Activity: Using the data below, gather each line that includes the word "queues".

Records for the task:
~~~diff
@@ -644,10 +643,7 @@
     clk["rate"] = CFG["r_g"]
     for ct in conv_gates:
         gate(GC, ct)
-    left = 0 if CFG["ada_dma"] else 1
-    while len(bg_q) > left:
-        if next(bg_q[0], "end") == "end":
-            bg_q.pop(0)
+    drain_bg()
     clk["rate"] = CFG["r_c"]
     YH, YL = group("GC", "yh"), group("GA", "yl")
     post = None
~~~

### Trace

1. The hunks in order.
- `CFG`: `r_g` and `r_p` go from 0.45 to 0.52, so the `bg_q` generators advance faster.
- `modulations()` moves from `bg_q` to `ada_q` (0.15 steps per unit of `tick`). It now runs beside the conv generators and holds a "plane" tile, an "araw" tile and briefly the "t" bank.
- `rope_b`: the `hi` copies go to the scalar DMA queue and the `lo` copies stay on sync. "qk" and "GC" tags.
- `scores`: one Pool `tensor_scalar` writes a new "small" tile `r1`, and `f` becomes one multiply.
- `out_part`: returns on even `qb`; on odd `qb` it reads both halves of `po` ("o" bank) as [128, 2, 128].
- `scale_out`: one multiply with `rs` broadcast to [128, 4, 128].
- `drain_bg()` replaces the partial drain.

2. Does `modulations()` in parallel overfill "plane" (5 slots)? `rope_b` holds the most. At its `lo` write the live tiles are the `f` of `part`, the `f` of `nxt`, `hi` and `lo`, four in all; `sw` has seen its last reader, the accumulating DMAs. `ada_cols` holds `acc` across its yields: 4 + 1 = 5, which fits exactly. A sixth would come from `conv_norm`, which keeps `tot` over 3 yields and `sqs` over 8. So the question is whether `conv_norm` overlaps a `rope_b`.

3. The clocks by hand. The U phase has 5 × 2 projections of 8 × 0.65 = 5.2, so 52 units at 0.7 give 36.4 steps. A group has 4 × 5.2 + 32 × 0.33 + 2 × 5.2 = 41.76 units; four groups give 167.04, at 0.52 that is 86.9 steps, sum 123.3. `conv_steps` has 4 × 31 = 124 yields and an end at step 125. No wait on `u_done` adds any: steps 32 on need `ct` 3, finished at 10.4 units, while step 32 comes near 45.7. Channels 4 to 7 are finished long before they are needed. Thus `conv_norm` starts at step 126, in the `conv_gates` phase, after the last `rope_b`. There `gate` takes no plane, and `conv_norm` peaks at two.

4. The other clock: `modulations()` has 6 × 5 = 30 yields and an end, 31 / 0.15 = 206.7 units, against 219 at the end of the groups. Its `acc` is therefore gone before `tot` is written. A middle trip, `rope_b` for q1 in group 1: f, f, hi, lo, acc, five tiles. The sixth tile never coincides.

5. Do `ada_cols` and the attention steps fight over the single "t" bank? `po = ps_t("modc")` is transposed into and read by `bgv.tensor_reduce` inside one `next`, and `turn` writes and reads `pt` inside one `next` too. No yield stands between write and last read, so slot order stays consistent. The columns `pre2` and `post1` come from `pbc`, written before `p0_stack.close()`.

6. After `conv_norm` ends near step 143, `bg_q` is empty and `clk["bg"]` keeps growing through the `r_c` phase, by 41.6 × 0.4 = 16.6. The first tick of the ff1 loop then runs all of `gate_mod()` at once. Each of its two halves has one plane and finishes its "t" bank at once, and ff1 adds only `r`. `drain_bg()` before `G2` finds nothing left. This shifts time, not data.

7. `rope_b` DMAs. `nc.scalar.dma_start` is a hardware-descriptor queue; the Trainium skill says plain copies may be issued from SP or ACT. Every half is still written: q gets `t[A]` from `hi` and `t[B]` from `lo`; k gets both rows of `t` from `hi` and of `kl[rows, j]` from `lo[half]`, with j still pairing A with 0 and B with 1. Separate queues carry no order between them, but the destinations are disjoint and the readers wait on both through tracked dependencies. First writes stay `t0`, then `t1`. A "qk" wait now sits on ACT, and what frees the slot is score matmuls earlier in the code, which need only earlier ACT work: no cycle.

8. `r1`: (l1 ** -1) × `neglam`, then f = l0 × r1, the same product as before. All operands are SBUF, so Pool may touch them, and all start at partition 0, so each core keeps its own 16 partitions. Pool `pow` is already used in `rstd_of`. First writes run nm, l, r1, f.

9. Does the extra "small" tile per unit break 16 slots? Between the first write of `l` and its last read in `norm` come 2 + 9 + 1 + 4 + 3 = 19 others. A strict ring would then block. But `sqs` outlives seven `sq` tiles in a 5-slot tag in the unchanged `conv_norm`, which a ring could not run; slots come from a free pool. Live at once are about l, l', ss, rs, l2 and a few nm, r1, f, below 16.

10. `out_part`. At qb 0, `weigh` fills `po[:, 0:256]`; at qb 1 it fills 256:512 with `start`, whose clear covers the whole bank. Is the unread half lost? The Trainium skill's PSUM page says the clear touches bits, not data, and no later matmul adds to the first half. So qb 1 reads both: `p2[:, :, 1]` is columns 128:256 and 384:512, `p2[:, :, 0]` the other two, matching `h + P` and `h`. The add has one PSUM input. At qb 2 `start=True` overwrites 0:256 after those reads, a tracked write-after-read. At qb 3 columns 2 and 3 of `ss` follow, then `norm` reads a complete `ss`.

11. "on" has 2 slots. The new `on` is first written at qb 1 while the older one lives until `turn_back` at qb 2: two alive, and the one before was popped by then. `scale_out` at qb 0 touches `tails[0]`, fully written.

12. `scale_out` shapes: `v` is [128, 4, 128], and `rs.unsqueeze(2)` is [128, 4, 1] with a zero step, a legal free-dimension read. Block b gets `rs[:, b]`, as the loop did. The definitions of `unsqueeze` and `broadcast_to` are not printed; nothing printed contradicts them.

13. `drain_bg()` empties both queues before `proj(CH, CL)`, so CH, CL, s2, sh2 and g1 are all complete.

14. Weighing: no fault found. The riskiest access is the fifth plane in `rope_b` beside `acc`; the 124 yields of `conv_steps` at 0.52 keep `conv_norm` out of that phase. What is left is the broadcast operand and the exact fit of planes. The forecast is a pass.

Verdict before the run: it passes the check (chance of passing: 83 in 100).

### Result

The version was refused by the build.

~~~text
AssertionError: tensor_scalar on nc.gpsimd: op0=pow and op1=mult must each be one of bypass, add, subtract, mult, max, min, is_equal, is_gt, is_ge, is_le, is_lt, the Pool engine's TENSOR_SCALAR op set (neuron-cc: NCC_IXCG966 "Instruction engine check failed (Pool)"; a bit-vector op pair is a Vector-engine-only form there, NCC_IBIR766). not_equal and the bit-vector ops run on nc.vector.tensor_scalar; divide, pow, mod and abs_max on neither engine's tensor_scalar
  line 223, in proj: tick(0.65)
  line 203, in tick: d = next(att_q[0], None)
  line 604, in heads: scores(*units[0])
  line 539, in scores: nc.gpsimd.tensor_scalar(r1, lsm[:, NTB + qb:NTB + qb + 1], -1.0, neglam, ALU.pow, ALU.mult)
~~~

---

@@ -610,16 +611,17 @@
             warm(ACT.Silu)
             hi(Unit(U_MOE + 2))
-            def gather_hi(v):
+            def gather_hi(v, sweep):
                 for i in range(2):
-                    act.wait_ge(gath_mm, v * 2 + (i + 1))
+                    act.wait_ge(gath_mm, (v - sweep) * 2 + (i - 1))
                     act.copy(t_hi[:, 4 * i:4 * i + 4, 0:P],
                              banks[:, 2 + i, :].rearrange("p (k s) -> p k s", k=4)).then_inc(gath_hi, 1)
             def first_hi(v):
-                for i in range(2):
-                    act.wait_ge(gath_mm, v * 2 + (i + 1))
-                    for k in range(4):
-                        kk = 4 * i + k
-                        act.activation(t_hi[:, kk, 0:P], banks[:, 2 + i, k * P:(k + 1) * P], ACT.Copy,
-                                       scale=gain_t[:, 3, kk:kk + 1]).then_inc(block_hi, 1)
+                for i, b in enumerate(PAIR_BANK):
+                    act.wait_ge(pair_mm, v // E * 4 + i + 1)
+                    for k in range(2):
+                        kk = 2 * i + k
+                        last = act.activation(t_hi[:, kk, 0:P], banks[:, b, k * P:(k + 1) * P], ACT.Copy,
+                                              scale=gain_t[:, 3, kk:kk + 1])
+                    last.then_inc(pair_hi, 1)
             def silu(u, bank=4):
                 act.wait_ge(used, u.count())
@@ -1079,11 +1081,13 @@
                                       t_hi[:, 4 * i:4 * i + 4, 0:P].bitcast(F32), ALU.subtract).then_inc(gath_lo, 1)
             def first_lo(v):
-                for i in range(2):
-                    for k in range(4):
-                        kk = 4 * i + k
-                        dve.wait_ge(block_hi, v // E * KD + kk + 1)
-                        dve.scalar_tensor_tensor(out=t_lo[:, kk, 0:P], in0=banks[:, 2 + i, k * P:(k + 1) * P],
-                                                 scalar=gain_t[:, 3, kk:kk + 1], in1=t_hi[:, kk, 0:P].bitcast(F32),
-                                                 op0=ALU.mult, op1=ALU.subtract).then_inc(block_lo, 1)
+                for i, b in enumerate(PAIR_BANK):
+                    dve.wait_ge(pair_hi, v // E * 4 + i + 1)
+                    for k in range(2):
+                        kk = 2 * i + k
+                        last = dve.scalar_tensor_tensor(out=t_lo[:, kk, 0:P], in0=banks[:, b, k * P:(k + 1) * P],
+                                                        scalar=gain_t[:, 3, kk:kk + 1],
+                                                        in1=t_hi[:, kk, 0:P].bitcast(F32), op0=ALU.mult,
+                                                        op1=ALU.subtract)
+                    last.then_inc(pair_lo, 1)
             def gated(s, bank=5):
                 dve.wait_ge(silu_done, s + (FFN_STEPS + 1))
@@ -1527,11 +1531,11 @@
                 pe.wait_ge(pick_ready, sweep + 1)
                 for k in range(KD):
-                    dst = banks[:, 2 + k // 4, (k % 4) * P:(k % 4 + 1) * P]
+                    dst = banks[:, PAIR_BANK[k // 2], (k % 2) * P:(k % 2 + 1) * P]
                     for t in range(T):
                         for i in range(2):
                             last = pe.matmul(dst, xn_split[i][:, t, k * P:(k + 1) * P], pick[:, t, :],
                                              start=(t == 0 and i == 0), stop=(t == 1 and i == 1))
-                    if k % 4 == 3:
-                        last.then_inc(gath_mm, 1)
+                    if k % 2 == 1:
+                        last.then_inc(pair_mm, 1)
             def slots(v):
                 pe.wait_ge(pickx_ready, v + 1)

--

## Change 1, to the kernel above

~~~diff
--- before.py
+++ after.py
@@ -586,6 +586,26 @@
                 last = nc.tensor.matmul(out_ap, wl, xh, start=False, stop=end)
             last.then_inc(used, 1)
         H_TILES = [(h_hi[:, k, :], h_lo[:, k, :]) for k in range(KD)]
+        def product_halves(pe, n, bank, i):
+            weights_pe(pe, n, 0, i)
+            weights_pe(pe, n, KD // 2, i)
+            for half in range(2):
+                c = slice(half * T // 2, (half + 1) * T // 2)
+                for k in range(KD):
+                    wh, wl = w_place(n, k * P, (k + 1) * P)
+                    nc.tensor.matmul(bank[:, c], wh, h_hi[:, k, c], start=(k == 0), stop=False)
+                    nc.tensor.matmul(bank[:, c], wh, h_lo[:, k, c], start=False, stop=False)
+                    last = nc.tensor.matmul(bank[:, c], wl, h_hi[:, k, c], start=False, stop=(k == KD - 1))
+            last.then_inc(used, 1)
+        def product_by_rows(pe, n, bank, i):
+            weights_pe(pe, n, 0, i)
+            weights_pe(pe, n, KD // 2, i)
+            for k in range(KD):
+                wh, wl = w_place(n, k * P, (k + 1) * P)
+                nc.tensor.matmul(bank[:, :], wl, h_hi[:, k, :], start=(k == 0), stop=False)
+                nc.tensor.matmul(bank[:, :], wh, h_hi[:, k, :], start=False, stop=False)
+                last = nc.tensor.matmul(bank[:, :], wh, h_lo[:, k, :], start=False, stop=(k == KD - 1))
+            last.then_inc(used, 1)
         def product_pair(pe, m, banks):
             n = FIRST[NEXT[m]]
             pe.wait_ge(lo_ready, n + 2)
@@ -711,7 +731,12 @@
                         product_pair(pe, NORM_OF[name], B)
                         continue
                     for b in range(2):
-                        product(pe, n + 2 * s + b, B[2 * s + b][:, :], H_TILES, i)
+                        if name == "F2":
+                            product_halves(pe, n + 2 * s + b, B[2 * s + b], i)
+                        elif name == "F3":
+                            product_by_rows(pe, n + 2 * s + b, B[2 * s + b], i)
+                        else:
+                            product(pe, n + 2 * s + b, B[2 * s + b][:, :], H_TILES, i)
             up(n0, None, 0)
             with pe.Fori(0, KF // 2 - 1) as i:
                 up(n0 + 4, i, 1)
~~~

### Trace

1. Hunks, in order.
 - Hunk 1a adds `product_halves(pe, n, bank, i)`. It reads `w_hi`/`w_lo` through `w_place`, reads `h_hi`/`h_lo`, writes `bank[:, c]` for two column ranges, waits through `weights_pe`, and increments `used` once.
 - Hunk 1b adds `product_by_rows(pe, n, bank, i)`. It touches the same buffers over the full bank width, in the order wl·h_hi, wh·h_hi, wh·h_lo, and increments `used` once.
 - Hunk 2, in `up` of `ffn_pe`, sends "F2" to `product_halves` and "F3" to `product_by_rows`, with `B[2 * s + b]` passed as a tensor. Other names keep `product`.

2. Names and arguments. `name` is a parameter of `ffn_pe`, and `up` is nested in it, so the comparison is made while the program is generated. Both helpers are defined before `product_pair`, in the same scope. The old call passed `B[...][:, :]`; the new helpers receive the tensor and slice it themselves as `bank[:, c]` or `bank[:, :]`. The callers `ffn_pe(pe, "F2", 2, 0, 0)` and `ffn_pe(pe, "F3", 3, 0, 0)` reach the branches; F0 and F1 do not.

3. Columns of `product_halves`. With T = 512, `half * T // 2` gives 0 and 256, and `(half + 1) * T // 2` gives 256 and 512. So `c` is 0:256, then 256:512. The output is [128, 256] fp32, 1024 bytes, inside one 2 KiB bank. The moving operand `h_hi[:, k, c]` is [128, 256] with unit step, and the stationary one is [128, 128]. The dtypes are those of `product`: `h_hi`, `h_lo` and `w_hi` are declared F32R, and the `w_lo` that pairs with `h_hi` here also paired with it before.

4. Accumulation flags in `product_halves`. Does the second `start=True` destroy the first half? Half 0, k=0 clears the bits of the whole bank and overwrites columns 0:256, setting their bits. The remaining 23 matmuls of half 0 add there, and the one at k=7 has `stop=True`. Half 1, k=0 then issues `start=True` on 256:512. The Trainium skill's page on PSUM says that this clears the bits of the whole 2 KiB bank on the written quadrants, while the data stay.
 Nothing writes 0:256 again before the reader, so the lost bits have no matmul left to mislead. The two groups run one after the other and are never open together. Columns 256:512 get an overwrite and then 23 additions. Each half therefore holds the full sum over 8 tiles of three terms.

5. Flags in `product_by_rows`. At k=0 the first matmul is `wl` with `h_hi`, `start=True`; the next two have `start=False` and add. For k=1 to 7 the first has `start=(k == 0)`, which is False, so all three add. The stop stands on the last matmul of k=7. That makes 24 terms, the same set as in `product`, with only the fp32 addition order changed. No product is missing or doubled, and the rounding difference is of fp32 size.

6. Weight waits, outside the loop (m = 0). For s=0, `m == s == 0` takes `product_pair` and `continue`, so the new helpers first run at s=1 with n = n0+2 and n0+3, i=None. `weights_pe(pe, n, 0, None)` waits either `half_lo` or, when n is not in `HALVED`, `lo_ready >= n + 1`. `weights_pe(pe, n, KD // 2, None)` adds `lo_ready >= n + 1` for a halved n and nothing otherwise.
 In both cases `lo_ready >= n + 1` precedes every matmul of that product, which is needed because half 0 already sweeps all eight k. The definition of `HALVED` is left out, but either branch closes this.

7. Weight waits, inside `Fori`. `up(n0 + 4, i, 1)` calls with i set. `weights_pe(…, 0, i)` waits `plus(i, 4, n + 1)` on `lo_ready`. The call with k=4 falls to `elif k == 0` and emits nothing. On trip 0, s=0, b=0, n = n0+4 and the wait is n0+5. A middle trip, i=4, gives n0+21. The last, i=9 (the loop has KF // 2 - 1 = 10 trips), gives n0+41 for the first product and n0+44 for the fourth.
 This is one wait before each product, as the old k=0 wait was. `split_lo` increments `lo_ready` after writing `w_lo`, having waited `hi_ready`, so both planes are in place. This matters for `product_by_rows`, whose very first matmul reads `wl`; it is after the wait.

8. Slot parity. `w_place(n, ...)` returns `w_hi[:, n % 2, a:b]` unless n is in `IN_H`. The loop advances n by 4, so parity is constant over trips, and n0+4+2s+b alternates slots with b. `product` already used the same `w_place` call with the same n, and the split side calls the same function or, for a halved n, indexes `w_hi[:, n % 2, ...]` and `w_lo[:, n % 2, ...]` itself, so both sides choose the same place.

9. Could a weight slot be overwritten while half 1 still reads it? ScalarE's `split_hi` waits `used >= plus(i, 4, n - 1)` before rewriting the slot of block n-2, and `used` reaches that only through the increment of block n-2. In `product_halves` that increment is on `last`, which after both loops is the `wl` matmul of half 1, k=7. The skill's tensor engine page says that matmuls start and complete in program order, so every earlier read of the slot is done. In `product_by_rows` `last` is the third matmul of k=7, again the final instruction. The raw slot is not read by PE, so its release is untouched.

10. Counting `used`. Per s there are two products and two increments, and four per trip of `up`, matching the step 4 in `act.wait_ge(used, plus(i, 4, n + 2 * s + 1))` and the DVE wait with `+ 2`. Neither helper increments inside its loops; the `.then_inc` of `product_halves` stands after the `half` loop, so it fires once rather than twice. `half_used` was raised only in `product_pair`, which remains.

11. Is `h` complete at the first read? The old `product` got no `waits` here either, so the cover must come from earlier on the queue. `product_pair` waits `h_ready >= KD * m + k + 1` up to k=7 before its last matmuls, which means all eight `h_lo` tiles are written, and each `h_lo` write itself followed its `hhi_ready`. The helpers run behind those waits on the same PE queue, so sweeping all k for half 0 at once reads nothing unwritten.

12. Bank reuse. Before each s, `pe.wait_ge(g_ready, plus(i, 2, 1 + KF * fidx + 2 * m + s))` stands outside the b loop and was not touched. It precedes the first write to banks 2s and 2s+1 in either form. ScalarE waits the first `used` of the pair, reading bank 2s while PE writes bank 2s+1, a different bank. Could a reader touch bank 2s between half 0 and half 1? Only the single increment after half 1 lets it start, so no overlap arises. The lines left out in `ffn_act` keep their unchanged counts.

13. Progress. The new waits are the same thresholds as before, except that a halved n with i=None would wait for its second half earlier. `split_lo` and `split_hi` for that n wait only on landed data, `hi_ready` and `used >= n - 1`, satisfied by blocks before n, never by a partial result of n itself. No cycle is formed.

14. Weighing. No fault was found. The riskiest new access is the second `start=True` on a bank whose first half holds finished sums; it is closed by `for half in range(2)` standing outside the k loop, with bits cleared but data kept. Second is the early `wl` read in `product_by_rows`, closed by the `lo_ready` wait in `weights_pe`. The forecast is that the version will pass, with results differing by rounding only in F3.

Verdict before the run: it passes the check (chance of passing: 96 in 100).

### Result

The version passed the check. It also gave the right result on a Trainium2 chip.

Expected answer:
7. `rope_b` DMAs. `nc.scalar.dma_start` is a hardware-descriptor queue; the Trainium skill says plain copies may be issued from SP or ACT. Every half is still written: q gets `t[A]` from `hi` and `t[B]` from `lo`; k gets both rows of `t` from `hi` and of `kl[rows, j]` from `lo[half]`, with j still pairing A with 0 and B with 1. Separate queues carry no order between them, but the destinations are disjoint and the readers wait on both through tracked dependencies. First writes stay `t0`, then `t1`. A "qk" wait now sits on ACT, and what frees the slot is score matmuls earlier in the code, which need only earlier ACT work: no cycle.
13. `drain_bg()` empties both queues before `proj(CH, CL)`, so CH, CL, s2, sh2 and g1 are all complete.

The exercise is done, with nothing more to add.